● **WHAT THE EXERCISE ASKS**:
Everything from the first line of the records to the line containing "The easiest place", inclusive, is to be extracted exactly, and nothing more.

● **GIVEN RECORDS**:
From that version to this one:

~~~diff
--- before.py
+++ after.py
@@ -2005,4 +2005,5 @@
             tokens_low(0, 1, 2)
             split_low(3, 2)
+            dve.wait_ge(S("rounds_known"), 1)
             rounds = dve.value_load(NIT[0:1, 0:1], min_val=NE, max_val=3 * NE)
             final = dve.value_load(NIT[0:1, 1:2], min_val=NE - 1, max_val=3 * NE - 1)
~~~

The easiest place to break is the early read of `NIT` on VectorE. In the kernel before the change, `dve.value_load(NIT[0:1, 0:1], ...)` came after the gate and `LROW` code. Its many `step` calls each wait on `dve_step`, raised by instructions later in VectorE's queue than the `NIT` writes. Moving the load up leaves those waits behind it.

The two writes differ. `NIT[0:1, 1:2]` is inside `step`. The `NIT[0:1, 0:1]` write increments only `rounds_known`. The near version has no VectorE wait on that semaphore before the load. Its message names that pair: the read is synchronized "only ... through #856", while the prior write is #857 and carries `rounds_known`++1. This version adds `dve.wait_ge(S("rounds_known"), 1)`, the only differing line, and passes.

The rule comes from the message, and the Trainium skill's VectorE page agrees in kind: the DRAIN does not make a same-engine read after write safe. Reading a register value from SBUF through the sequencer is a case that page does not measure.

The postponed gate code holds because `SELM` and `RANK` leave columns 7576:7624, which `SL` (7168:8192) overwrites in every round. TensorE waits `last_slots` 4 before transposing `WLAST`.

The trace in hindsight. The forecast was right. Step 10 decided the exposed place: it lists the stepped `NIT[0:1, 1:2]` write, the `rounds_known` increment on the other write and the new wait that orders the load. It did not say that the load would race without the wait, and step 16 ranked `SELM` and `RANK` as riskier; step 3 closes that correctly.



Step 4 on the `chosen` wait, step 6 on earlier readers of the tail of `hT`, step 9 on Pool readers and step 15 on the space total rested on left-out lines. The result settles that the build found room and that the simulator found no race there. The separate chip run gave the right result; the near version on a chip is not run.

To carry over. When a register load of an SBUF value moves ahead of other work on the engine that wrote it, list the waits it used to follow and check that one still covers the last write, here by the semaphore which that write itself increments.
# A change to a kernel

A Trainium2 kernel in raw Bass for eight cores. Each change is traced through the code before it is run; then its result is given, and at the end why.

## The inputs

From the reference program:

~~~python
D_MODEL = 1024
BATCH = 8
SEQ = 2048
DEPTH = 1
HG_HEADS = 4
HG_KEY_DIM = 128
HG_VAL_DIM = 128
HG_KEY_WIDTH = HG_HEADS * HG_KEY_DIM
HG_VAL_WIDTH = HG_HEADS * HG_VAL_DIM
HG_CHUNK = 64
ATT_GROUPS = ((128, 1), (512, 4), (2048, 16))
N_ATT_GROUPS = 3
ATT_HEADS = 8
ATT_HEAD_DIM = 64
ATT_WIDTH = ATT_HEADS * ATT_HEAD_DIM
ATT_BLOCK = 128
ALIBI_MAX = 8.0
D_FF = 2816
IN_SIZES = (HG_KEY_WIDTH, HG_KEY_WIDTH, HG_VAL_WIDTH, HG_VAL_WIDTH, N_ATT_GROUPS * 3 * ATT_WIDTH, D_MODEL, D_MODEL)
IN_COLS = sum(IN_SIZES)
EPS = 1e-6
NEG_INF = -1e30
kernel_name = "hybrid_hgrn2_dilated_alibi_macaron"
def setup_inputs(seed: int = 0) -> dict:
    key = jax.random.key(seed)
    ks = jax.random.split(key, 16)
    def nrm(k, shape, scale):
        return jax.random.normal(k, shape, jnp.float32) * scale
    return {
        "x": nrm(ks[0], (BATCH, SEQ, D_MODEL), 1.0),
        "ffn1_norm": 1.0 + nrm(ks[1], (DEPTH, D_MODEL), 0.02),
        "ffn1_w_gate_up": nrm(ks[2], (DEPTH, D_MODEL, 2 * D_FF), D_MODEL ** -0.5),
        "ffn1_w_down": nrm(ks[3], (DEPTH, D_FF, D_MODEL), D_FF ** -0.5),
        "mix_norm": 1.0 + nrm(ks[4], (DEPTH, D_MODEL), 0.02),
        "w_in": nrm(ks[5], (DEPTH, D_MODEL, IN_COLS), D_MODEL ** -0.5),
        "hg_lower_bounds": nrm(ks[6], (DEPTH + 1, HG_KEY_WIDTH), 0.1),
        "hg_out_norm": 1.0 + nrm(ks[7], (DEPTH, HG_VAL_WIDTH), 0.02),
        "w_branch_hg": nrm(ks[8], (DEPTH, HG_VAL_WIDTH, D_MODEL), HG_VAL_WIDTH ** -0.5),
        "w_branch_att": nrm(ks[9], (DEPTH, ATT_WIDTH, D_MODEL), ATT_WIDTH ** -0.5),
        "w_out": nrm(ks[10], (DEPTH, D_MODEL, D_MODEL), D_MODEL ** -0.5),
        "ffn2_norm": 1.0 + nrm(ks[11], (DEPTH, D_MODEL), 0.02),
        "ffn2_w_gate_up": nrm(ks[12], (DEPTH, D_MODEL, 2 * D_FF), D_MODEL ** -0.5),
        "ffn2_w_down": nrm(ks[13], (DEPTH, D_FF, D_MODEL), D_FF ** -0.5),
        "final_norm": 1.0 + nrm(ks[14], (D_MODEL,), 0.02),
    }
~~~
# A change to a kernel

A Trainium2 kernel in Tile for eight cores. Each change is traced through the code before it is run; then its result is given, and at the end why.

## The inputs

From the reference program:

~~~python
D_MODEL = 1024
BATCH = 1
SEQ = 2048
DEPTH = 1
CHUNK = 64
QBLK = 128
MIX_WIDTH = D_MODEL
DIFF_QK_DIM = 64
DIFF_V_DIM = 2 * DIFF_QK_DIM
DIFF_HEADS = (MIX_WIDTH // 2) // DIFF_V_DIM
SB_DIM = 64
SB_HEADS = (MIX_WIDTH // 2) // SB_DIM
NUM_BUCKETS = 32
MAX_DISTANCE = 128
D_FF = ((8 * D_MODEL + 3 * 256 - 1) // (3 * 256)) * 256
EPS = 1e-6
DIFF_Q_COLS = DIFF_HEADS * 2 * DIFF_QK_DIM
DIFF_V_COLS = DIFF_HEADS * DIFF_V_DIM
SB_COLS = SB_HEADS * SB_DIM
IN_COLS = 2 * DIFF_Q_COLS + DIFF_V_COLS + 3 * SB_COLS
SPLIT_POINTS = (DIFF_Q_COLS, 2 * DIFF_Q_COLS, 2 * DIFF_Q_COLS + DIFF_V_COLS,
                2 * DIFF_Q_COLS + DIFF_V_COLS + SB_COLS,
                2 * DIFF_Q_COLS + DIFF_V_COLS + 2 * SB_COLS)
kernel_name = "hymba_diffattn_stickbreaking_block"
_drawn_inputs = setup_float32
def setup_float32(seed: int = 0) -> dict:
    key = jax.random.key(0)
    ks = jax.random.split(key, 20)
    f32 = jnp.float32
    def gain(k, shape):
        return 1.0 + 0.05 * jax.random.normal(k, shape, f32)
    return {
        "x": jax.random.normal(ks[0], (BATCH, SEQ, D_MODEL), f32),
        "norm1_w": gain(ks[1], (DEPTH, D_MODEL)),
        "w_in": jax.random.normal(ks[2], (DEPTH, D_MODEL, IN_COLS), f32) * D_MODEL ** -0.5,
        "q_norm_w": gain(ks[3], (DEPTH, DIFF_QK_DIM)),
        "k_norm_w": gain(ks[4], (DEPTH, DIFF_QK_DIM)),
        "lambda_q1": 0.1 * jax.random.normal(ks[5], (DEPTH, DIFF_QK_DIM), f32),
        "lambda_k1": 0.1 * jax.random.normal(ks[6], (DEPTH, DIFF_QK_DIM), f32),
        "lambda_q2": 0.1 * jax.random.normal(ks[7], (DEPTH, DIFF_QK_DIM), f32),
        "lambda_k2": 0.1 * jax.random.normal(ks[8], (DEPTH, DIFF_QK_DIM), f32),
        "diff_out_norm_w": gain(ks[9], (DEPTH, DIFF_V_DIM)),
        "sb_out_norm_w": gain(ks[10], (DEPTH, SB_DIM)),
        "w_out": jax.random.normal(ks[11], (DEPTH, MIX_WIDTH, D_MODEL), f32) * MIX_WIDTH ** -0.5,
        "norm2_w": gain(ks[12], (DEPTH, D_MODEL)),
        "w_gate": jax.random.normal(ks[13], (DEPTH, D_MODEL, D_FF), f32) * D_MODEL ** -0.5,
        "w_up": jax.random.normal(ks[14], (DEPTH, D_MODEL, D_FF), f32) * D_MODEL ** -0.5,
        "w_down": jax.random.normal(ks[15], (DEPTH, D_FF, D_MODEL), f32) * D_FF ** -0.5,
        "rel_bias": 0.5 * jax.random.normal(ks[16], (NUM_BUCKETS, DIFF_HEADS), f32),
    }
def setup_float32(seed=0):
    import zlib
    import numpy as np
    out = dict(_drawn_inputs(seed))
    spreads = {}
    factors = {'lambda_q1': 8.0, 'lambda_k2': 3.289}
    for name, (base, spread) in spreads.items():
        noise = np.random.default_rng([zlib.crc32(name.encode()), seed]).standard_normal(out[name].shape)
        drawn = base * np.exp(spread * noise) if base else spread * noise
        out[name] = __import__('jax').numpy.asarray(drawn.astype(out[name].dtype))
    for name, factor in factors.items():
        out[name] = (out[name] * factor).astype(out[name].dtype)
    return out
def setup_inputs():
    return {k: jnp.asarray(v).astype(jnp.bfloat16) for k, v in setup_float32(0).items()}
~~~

● **REPLY**:
From that version to this one:

~~~diff
--- before.py
+++ after.py
@@ -2005,4 +2005,5 @@
             tokens_low(0, 1, 2)
             split_low(3, 2)
+            dve.wait_ge(S("rounds_known"), 1)
             rounds = dve.value_load(NIT[0:1, 0:1], min_val=NE, max_val=3 * NE)
             final = dve.value_load(NIT[0:1, 1:2], min_val=NE - 1, max_val=3 * NE - 1)
~~~

The easiest place to break is the early read of `NIT` on VectorE. In the kernel before the change, `dve.value_load(NIT[0:1, 0:1], ...)` came after the gate and `LROW` code. Its many `step` calls each wait on `dve_step`, raised by instructions later in VectorE's queue than the `NIT` writes. Moving the load up leaves those waits behind it.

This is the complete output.